▶ [Work item]
Your task is to give the number of lines below that contain "ExitStack". Give no other text.

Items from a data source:
● ● ●
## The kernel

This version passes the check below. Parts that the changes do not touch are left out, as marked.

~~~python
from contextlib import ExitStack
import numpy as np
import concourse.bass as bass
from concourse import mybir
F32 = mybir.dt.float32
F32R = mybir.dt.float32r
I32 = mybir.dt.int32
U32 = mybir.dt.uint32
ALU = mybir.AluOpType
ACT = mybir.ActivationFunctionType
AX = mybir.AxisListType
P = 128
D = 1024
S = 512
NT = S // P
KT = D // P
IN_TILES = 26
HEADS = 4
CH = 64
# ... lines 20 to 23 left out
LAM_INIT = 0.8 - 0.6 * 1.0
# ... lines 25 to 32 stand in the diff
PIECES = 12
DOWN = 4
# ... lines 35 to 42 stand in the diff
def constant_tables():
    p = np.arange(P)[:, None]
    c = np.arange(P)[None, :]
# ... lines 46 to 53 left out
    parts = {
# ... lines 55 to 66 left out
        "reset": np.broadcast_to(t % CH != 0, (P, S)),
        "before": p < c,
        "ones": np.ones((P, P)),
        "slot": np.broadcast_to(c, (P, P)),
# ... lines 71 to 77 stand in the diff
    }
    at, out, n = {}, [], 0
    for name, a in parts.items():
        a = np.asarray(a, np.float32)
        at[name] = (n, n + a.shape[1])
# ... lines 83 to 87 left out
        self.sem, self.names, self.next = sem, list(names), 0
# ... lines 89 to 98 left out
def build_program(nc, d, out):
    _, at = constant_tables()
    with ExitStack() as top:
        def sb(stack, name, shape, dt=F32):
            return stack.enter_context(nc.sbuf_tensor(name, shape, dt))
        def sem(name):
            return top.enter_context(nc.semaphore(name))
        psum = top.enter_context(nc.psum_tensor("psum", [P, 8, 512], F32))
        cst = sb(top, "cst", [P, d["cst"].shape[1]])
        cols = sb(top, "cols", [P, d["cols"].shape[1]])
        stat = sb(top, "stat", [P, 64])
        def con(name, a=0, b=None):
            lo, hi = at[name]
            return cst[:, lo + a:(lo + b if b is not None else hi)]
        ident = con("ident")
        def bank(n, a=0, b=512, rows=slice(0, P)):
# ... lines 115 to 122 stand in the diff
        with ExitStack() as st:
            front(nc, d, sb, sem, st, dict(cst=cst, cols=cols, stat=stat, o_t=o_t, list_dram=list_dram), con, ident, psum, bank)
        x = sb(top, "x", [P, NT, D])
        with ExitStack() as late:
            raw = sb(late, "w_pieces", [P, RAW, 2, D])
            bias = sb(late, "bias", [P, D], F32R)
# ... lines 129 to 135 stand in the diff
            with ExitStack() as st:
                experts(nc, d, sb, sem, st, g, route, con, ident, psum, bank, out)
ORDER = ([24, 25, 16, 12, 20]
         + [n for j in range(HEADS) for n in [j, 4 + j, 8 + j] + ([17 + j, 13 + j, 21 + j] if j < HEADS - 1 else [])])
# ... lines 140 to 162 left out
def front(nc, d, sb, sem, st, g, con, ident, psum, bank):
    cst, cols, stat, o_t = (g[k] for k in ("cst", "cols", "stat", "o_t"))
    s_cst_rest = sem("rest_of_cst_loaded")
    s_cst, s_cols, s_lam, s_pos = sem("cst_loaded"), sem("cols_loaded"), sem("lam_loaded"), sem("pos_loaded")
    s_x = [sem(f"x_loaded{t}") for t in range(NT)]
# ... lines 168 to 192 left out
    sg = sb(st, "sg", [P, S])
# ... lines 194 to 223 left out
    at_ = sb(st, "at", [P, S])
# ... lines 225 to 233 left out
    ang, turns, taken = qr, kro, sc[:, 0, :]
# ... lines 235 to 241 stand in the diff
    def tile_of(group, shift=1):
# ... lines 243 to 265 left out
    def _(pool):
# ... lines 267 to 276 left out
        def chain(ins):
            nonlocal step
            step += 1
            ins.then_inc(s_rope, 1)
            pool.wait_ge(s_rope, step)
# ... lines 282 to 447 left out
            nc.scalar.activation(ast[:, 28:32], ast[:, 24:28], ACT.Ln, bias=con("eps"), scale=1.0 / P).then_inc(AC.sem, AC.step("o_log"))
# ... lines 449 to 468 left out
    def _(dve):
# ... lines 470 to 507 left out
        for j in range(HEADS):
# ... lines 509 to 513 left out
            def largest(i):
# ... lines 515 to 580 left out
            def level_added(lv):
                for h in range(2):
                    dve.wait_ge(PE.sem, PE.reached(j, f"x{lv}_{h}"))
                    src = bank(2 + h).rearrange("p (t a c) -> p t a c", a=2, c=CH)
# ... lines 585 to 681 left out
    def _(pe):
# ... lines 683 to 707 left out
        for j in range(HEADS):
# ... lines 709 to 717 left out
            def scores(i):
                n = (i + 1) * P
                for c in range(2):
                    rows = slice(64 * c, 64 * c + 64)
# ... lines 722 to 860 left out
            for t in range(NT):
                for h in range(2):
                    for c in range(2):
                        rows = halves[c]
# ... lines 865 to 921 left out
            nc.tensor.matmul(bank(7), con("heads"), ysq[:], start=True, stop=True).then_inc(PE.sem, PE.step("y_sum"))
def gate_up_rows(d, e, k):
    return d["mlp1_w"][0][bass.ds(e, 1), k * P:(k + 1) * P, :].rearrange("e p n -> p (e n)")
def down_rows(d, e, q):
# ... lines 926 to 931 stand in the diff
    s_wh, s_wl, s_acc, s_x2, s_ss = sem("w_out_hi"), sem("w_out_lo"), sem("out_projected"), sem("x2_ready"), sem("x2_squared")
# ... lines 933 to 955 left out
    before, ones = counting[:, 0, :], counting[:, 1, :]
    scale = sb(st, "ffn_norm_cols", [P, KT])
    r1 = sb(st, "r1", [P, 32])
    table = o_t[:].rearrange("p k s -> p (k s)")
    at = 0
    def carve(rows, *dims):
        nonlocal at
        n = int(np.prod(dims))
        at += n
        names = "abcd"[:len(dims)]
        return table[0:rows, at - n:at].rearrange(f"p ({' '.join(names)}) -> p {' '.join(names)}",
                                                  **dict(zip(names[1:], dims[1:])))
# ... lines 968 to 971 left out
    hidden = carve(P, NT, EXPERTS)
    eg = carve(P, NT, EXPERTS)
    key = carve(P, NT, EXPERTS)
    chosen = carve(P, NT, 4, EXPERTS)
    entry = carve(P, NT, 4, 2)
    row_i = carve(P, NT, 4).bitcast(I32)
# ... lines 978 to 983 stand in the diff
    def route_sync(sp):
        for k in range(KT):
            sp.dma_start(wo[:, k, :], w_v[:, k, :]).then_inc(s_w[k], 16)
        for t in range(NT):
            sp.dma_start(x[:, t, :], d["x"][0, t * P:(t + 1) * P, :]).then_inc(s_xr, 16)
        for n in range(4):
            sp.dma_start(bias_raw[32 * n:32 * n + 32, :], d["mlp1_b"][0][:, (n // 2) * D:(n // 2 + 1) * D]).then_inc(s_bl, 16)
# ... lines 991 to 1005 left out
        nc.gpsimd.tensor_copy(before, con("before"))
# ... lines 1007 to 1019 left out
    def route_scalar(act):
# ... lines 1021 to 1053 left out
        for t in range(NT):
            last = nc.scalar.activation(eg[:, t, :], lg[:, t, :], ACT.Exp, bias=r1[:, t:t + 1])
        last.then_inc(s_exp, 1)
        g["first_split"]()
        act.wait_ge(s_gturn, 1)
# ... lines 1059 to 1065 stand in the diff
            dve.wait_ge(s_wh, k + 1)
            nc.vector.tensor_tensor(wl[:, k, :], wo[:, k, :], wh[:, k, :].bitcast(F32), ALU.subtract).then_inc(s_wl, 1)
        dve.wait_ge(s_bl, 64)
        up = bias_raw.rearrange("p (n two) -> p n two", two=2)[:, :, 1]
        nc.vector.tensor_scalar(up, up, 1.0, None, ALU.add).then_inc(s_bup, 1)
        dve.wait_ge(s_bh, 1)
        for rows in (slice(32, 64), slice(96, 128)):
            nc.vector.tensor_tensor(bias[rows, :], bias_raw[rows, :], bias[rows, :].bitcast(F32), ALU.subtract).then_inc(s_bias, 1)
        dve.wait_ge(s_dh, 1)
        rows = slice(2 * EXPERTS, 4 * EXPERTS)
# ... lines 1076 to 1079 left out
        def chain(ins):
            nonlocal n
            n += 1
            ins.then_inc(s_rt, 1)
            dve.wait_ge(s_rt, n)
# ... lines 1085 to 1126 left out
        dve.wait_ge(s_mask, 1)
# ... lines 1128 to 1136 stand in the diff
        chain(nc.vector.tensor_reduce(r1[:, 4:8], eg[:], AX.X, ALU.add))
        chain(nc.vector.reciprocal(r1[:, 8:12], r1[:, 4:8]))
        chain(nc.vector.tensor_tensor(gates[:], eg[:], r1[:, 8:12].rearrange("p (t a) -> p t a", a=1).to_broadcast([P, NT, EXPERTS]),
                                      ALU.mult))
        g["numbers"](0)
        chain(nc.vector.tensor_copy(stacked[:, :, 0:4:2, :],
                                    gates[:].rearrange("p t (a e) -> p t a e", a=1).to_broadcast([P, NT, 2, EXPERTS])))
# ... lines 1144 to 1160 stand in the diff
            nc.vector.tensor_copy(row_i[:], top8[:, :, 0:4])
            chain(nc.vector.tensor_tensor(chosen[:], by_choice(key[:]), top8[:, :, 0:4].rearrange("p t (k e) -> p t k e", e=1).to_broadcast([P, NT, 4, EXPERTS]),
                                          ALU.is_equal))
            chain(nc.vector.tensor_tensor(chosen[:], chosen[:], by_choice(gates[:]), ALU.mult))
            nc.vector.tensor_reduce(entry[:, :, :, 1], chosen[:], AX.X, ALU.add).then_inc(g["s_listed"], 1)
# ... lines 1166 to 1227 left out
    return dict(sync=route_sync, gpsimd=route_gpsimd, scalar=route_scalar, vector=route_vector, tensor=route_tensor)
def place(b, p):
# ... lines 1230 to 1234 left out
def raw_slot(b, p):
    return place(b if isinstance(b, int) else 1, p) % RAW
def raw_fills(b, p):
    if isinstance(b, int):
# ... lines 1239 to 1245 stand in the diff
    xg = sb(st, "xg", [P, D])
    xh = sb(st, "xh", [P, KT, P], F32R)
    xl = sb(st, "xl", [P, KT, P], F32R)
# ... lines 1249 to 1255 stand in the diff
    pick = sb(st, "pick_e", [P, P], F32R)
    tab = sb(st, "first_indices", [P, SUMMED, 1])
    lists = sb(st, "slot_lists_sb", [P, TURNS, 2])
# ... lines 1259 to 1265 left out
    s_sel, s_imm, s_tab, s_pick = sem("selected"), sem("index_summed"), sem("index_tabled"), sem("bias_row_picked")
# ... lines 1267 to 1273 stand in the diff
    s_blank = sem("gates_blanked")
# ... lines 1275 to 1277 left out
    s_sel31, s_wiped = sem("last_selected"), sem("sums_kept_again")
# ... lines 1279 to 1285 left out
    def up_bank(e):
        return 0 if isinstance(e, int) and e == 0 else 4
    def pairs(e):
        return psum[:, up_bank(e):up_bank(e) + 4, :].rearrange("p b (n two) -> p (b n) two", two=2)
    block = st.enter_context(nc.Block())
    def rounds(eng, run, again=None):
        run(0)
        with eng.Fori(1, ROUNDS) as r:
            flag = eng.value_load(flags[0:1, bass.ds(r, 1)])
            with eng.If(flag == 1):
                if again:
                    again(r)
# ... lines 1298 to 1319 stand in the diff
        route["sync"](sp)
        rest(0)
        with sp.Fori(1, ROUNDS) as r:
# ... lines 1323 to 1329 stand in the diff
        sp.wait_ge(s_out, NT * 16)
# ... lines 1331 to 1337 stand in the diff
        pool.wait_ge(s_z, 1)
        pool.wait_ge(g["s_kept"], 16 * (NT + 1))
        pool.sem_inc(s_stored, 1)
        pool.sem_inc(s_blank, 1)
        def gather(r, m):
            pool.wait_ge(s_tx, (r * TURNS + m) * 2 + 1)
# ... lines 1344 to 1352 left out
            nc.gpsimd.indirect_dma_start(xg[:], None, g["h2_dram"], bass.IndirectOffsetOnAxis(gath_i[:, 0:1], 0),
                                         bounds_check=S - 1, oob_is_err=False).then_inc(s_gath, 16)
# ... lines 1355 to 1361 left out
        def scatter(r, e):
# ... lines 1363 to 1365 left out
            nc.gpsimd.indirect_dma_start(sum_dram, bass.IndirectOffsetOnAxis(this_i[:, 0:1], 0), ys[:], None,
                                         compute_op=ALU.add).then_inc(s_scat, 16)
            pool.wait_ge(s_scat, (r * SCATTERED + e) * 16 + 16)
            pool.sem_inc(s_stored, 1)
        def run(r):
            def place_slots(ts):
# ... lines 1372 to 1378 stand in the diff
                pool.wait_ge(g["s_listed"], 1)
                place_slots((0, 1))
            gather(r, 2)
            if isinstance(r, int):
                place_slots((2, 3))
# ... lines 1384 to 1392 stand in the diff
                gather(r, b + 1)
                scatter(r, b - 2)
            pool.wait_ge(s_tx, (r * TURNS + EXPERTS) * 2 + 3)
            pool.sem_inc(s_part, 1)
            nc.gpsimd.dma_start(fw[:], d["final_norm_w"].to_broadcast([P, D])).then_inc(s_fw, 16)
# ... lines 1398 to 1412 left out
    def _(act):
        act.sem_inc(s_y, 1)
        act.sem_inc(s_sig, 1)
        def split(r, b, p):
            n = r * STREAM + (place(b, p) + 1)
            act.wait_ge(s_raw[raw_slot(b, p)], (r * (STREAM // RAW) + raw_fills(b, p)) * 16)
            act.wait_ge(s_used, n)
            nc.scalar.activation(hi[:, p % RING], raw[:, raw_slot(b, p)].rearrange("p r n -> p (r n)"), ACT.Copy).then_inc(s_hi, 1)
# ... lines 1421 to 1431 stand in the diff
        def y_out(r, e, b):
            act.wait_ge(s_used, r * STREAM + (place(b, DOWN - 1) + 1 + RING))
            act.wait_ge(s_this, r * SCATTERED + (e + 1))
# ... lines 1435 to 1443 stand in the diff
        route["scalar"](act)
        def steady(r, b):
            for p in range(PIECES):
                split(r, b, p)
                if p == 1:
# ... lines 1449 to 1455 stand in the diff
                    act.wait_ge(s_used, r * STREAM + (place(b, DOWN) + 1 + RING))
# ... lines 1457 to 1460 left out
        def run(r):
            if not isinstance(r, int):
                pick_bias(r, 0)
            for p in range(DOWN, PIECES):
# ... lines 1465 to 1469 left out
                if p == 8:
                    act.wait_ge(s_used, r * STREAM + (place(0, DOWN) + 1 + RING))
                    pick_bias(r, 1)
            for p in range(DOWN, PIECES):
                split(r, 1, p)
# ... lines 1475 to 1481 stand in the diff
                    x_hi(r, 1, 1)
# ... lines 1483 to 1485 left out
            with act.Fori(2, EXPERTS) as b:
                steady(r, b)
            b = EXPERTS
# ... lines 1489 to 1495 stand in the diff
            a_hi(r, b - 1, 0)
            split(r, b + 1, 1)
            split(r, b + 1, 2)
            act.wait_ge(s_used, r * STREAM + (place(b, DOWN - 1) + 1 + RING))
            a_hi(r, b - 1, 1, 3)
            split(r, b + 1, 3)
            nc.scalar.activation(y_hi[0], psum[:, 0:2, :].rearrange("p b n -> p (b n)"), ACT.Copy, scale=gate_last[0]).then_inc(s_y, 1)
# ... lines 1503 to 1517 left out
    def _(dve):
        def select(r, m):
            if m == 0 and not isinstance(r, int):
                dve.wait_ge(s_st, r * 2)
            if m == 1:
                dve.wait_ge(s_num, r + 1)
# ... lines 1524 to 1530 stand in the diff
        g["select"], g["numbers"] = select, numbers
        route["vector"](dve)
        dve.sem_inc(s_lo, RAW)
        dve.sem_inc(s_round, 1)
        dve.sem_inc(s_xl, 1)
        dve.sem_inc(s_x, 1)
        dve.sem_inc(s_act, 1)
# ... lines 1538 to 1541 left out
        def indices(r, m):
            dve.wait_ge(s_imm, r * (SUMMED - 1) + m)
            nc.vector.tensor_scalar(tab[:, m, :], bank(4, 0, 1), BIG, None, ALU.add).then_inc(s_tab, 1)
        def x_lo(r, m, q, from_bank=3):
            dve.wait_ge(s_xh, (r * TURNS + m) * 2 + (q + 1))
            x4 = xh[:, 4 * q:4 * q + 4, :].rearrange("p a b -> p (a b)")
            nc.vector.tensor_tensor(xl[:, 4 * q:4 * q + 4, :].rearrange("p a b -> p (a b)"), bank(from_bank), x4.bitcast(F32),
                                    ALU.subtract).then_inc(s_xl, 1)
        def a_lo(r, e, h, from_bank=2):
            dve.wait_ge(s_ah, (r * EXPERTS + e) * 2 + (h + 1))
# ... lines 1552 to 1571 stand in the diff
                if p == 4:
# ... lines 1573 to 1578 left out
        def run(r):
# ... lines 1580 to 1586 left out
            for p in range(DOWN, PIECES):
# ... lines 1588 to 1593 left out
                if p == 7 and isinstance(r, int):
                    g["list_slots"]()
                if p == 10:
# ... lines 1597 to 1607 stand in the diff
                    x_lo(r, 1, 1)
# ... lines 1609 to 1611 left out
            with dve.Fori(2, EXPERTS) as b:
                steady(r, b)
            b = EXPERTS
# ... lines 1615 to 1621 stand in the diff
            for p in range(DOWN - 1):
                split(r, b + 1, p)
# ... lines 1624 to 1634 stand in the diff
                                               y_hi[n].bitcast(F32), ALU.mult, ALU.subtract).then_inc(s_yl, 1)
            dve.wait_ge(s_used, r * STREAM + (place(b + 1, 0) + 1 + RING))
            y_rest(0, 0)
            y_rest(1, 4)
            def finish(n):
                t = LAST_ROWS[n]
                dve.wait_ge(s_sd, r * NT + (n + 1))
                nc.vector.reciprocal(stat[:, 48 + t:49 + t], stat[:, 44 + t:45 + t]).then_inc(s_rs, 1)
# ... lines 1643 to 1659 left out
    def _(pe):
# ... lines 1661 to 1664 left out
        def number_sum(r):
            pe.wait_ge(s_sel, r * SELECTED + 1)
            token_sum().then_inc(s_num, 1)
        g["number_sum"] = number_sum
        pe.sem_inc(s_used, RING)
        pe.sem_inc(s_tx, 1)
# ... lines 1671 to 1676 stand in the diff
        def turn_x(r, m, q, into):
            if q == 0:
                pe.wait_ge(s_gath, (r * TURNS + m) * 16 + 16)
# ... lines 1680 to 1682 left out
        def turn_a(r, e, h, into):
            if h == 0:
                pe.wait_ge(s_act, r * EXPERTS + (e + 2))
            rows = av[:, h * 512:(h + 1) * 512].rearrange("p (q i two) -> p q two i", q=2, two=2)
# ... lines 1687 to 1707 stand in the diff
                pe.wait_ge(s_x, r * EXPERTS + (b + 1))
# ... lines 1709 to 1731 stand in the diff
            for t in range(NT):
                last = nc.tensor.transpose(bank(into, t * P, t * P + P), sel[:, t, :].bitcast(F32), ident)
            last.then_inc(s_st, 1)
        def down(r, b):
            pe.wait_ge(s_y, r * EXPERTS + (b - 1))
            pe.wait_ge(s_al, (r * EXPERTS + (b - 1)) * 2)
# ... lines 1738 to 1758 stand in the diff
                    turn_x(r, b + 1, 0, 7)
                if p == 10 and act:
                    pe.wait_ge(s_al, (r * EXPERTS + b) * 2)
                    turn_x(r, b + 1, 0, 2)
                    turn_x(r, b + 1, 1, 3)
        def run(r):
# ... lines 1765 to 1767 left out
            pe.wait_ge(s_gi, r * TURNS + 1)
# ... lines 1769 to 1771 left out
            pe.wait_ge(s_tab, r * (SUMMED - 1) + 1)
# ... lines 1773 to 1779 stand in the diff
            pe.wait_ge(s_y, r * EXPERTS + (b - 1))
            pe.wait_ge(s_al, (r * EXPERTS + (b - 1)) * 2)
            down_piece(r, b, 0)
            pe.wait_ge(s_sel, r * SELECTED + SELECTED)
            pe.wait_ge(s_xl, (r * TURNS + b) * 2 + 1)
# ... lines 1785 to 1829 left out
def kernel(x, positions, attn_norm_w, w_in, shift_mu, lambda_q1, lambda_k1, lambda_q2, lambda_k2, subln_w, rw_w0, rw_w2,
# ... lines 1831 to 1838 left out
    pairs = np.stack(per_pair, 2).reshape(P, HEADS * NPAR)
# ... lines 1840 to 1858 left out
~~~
● ● ●
▶ [Response to this task]
5